▶ [Activity]: Every line in the records below with the string "inside" needs to be copied out.

● ● ● ● ●

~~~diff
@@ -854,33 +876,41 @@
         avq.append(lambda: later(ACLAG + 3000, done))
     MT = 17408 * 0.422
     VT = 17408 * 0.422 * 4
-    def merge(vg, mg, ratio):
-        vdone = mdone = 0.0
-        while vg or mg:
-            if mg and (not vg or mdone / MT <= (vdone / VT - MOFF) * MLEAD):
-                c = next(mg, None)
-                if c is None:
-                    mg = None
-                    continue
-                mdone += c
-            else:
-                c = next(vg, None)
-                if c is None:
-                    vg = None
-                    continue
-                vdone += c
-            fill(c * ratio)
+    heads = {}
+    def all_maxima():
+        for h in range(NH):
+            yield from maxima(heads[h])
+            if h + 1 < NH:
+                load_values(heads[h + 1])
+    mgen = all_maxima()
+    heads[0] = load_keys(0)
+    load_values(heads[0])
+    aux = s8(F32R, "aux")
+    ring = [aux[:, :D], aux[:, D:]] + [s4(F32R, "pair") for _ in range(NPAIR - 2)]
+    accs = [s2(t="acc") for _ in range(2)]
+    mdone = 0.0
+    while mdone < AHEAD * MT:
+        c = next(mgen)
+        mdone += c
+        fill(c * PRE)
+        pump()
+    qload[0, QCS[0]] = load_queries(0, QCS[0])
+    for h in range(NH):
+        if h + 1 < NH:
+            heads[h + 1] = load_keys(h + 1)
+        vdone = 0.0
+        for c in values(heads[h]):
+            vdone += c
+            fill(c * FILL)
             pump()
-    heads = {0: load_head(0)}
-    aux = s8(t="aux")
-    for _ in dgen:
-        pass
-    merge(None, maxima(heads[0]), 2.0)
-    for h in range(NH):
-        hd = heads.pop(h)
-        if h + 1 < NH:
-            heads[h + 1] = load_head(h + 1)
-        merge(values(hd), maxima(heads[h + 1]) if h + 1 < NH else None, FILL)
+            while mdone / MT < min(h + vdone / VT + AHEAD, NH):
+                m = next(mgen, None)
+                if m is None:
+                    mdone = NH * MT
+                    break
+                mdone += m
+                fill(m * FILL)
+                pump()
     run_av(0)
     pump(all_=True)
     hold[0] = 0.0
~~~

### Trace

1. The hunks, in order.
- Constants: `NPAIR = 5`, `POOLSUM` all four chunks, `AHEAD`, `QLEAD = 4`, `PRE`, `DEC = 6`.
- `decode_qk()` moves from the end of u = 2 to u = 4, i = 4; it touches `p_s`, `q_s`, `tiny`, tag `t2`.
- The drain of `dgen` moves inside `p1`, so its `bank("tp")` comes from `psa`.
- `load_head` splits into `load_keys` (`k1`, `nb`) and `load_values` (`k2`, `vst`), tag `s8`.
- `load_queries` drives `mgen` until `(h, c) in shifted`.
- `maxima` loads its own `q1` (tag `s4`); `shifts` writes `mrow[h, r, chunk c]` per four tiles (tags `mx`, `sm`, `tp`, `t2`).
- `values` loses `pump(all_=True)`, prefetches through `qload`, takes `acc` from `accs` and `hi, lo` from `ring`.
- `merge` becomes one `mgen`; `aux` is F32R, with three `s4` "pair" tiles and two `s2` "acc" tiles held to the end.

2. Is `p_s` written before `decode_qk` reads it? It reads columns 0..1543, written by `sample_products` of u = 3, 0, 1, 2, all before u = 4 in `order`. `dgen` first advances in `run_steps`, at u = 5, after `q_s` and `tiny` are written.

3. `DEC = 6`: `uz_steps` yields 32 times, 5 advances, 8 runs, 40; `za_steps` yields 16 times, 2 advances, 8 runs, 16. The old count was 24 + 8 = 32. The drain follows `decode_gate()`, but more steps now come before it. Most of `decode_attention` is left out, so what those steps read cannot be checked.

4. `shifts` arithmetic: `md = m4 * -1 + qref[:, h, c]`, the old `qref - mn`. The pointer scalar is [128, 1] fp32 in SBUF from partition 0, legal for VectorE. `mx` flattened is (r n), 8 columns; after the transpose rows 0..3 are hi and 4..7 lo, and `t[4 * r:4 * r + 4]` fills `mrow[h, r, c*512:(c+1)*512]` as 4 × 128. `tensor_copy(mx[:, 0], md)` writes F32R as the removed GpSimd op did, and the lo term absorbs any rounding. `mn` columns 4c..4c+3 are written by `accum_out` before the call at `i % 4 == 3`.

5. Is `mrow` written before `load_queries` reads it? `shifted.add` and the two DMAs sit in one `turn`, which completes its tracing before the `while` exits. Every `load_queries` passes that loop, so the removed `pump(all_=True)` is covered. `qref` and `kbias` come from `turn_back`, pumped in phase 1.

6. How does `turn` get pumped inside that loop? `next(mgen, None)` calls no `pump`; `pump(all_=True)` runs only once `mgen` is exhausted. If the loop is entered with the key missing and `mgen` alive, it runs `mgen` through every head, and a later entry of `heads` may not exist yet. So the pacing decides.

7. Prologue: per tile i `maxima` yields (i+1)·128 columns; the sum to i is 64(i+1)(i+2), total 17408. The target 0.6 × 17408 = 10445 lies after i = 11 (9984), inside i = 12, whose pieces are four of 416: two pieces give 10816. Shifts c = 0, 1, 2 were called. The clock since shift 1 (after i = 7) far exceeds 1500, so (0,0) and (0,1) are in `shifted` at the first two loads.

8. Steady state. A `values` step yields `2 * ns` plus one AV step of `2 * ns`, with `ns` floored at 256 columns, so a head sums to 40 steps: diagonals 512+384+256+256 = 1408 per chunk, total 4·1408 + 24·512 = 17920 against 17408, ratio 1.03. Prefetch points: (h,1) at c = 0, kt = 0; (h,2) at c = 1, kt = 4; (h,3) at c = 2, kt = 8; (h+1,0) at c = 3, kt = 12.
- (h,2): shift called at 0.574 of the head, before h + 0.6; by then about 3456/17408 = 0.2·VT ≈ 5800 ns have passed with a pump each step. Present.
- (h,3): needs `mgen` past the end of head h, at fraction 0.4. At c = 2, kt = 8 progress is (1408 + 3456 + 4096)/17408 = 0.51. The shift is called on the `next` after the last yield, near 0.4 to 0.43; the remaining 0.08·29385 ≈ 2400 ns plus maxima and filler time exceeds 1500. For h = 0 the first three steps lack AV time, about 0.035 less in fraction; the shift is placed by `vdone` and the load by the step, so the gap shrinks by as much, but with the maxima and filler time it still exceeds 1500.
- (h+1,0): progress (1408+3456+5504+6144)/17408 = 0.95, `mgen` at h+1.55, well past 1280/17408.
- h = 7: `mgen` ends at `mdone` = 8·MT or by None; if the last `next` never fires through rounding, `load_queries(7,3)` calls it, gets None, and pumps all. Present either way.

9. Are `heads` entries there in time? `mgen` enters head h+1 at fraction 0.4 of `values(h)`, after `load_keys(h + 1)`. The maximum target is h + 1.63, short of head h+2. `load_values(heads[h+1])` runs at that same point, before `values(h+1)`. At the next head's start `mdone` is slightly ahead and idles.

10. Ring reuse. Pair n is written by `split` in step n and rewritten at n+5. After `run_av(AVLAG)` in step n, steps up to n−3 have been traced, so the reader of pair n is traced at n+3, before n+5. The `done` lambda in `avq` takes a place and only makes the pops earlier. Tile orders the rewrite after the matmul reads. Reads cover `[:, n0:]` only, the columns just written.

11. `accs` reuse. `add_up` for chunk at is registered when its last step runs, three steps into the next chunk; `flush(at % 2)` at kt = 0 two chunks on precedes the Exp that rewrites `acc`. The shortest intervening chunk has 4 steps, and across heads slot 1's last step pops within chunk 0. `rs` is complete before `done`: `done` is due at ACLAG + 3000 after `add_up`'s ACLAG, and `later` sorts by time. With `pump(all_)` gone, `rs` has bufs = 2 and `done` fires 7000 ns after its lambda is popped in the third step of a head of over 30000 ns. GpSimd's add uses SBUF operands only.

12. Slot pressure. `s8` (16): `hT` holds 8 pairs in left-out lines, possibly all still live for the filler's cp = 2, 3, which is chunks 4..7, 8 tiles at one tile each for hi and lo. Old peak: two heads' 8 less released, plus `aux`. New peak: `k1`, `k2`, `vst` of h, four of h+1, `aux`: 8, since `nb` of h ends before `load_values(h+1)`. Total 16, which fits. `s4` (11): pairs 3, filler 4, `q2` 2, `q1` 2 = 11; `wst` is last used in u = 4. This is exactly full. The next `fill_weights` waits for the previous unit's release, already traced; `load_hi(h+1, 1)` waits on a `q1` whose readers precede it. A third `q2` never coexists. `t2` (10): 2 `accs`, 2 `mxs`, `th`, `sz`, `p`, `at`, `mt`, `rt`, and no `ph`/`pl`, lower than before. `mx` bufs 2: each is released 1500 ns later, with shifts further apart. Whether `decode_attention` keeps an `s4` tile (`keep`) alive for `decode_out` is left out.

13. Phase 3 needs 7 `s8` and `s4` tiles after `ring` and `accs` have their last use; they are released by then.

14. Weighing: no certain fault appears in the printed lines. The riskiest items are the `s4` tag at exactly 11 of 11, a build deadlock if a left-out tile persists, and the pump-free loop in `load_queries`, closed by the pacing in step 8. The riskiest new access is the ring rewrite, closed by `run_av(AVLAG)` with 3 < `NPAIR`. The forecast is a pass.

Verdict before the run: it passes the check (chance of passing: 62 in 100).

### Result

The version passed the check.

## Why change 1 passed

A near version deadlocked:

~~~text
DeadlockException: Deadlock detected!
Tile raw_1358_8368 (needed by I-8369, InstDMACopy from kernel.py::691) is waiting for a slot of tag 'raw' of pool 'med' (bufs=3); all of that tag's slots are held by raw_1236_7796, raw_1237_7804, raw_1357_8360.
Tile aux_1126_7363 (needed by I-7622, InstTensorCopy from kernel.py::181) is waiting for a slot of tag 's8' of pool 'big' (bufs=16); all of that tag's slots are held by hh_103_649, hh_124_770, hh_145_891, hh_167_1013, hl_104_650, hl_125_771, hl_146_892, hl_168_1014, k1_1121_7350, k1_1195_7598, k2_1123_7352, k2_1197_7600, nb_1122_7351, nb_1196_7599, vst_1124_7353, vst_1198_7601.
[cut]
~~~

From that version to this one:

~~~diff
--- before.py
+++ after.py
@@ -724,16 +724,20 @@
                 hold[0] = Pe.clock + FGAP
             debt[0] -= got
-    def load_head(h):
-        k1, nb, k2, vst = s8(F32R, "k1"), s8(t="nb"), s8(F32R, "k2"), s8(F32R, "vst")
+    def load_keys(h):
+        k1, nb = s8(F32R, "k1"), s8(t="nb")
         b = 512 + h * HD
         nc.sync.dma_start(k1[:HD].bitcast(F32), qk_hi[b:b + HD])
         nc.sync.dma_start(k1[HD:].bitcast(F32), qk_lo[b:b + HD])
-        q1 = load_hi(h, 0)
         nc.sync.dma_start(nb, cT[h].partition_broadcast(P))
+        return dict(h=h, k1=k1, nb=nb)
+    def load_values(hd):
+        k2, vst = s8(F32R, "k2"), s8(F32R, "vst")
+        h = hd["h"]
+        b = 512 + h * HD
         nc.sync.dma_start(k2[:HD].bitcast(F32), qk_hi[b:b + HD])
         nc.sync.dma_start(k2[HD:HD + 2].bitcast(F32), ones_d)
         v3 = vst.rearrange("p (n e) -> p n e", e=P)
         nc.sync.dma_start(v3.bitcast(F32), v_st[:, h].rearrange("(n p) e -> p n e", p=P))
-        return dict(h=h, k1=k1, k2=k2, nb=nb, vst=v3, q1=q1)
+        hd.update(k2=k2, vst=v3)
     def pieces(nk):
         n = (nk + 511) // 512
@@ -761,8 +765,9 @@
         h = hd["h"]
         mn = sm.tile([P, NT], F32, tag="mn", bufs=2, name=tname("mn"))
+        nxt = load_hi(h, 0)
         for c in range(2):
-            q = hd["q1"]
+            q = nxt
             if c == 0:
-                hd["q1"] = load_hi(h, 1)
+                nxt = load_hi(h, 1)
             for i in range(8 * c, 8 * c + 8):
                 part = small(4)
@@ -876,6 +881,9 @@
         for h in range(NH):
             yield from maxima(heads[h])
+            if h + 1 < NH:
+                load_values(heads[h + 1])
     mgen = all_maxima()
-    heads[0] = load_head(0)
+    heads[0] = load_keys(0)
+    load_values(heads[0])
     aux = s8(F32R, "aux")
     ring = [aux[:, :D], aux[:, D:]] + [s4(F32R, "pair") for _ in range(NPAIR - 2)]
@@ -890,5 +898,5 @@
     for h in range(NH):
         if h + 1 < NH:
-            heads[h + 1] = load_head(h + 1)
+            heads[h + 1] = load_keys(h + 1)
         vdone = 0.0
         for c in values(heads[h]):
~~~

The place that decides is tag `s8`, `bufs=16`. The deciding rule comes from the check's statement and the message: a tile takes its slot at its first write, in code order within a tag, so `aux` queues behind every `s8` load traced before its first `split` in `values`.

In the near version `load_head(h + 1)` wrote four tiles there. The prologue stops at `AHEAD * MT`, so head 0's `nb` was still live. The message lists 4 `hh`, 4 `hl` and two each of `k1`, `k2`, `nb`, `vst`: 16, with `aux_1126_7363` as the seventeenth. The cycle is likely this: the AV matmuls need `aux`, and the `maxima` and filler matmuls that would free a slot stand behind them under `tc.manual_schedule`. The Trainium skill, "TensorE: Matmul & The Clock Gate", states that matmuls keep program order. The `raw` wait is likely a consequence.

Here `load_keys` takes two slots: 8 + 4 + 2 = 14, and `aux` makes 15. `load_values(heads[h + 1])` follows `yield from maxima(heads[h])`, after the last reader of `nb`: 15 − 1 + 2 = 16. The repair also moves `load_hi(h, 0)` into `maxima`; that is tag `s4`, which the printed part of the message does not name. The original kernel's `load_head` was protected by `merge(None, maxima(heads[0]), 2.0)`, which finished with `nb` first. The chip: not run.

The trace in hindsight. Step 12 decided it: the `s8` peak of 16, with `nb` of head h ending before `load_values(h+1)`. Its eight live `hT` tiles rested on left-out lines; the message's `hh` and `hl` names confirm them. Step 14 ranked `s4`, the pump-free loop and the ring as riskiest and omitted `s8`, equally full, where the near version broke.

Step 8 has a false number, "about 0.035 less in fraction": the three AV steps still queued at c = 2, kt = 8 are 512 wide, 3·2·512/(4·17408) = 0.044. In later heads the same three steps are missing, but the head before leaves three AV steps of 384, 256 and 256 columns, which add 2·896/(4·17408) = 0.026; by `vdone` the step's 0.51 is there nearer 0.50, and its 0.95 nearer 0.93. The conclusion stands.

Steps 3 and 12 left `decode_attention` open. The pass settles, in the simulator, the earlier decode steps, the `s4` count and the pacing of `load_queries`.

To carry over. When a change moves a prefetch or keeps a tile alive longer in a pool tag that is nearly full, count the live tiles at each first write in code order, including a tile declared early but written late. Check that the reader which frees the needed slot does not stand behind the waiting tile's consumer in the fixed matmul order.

● ● ● ● ●

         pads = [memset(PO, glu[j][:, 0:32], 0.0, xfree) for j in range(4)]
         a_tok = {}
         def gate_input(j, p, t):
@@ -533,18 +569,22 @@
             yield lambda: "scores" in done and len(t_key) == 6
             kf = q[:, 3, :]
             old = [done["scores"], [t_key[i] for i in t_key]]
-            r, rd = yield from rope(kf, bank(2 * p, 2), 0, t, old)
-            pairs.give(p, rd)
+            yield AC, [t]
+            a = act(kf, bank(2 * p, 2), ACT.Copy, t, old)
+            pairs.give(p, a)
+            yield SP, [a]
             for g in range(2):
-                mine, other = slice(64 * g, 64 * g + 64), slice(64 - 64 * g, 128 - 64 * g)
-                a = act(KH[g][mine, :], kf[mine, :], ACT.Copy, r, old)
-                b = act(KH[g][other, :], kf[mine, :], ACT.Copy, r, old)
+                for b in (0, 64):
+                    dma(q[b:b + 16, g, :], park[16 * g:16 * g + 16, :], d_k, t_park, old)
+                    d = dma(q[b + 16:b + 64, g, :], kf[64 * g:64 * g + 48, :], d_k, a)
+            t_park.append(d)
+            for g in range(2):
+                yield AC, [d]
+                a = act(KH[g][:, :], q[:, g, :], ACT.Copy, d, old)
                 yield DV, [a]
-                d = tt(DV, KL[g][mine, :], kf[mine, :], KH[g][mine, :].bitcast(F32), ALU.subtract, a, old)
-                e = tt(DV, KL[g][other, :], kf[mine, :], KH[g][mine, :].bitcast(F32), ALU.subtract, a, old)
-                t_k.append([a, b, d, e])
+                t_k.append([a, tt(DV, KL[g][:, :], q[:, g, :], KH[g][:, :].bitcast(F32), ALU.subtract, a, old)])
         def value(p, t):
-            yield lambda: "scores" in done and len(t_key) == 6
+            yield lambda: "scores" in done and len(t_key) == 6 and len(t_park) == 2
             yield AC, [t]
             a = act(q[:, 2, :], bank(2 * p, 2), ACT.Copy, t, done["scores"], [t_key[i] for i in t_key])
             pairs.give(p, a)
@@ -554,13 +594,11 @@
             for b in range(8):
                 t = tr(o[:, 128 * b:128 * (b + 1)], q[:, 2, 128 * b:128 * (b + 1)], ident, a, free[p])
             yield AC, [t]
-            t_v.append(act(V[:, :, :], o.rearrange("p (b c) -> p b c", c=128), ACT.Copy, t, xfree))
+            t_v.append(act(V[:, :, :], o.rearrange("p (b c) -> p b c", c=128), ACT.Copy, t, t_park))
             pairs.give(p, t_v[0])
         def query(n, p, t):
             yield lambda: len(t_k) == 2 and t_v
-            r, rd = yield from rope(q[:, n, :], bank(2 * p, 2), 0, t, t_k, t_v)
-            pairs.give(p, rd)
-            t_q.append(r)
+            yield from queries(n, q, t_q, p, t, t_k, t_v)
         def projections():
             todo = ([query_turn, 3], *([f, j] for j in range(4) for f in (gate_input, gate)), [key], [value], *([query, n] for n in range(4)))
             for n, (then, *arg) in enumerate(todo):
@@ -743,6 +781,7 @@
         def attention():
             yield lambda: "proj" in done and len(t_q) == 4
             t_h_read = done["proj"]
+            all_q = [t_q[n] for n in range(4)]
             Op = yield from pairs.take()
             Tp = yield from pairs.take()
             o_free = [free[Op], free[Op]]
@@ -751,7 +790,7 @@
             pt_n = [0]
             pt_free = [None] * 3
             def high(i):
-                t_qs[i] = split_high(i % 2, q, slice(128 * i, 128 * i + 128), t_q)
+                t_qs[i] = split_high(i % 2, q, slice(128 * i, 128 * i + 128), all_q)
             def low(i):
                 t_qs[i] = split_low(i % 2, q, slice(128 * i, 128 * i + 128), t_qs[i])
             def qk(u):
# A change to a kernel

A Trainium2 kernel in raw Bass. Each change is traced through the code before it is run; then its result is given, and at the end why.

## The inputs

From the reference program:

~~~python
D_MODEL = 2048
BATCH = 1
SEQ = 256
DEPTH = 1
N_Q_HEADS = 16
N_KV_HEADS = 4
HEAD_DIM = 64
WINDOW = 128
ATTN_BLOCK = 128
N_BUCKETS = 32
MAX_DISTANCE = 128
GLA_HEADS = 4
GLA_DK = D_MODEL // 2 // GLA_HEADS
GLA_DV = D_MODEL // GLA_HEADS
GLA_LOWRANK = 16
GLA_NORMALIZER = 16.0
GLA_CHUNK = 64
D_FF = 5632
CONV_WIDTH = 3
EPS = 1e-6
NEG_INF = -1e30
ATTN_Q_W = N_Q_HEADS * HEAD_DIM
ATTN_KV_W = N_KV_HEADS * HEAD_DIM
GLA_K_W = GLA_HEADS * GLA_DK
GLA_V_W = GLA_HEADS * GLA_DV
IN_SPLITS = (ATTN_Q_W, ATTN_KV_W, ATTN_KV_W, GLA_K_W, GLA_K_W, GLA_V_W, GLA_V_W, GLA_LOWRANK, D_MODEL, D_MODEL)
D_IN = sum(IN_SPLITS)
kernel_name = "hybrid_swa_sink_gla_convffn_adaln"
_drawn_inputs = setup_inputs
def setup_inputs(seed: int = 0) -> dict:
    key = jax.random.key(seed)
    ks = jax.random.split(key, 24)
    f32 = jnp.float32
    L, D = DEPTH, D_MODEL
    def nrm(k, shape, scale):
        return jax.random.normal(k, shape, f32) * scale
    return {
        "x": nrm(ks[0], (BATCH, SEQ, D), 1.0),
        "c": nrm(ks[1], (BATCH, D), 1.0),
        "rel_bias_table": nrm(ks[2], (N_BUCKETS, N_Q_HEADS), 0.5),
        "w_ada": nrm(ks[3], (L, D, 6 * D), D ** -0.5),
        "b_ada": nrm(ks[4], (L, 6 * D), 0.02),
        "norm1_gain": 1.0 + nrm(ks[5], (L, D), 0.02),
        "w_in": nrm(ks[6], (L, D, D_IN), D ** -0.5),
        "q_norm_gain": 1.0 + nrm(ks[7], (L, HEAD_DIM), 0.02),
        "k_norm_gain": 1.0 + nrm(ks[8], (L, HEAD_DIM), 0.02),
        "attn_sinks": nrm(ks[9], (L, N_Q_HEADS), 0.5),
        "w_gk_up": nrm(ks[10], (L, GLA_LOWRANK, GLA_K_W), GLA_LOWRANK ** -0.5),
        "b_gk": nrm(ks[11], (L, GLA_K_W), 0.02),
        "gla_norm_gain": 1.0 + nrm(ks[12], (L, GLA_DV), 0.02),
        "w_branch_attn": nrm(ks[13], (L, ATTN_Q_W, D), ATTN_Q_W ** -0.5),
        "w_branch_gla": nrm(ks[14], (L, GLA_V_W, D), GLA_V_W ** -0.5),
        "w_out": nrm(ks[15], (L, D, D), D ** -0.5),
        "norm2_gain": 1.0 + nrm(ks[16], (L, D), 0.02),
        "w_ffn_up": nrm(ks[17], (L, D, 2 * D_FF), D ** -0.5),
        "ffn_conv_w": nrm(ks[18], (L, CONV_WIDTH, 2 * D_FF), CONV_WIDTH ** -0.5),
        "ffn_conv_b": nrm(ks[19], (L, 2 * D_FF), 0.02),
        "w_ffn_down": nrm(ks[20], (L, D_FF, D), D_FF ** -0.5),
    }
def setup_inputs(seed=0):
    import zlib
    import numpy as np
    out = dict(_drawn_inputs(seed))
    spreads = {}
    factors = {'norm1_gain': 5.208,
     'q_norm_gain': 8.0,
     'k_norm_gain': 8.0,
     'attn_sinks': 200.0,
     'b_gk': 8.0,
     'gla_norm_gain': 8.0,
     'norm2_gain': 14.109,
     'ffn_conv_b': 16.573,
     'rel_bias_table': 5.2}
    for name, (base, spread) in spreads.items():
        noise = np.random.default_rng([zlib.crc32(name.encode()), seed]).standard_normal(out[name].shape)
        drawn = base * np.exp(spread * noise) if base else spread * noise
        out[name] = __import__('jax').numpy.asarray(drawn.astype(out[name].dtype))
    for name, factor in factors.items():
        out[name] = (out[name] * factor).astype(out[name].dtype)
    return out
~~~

● ● ● ● ●

▶ [Solution below]:
- The drain of `dgen` moves inside `p1`, so its `bank("tp")` comes from `psa`.
6. How does `turn` get pumped inside that loop? `next(mgen, None)` calls no `pump`; `pump(all_=True)` runs only once `mgen` is exhausted. If the loop is entered with the key missing and `mgen` alive, it runs `mgen` through every head, and a later entry of `heads` may not exist yet. So the pacing decides.
7. Prologue: per tile i `maxima` yields (i+1)·128 columns; the sum to i is 64(i+1)(i+2), total 17408. The target 0.6 × 17408 = 10445 lies after i = 11 (9984), inside i = 12, whose pieces are four of 416: two pieces give 10816. Shifts c = 0, 1, 2 were called. The clock since shift 1 (after i = 7) far exceeds 1500, so (0,0) and (0,1) are in `shifted` at the first two loads.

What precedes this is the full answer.